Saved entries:
<<<<

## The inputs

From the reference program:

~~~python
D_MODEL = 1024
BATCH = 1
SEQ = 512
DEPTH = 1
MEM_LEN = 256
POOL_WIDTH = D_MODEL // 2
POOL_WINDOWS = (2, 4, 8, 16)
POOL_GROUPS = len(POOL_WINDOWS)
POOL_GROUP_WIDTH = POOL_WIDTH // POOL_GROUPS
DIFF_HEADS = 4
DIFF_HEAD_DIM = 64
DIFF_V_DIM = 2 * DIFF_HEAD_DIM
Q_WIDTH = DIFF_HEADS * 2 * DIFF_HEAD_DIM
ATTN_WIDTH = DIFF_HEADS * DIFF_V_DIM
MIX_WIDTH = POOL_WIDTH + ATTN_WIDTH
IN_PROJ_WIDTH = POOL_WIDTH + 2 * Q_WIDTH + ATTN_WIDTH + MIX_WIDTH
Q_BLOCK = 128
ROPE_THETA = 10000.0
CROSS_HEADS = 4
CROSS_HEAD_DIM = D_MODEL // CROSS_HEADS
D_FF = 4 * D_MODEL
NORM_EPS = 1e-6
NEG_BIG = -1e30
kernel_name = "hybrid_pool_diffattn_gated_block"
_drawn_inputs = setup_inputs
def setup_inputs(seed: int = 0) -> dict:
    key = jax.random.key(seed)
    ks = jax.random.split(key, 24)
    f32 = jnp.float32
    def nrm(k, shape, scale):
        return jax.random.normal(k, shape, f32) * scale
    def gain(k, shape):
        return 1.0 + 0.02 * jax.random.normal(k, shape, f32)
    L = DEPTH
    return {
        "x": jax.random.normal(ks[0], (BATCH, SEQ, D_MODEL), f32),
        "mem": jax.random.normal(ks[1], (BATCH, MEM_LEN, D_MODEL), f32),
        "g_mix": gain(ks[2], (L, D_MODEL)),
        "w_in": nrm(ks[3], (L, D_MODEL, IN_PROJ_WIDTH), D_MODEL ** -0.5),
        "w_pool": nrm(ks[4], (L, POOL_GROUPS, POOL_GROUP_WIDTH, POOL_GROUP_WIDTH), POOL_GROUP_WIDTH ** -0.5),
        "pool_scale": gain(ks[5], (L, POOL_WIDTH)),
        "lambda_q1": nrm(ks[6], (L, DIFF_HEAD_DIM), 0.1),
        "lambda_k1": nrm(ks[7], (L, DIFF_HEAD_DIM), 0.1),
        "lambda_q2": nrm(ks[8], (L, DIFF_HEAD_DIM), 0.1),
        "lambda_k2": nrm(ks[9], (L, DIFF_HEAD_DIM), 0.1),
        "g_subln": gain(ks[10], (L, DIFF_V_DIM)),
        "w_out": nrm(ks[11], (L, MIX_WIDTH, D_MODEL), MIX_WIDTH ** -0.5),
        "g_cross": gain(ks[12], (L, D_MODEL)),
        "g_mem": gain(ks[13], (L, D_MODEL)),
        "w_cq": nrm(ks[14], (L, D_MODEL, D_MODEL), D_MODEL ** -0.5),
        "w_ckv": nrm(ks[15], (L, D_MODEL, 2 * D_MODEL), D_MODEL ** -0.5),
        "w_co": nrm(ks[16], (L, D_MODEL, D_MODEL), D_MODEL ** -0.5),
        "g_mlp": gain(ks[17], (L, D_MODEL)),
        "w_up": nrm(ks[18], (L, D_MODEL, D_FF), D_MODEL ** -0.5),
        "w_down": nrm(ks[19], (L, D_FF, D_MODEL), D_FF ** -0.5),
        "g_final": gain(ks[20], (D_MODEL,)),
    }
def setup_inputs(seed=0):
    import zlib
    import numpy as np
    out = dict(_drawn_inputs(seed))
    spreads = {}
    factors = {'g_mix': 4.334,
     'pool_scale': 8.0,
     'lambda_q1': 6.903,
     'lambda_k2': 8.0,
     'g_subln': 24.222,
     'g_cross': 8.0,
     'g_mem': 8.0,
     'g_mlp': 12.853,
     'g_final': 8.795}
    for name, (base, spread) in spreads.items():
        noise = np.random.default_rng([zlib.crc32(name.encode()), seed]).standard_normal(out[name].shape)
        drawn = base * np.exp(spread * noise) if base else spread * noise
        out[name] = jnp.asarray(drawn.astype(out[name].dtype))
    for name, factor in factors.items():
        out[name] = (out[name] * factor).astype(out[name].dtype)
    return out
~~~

>>>>

Work instructions: Output the lines above between the one holding "out = dict(_drawn_inputs(seed))" and the one holding "out[name] = jnp.asarray(drawn.astype(out[name].dtype))", inclusive, with nothing before or after them.

Solved exercise:
    out = dict(_drawn_inputs(seed))
    spreads = {}
    factors = {'g_mix': 4.334,
     'pool_scale': 8.0,
     'lambda_q1': 6.903,
     'lambda_k2': 8.0,
     'g_subln': 24.222,
     'g_cross': 8.0,
     'g_mem': 8.0,
     'g_mlp': 12.853,
     'g_final': 8.795}
    for name, (base, spread) in spreads.items():
        noise = np.random.default_rng([zlib.crc32(name.encode()), seed]).standard_normal(out[name].shape)
        drawn = base * np.exp(spread * noise) if base else spread * noise
        out[name] = jnp.asarray(drawn.astype(out[name].dtype))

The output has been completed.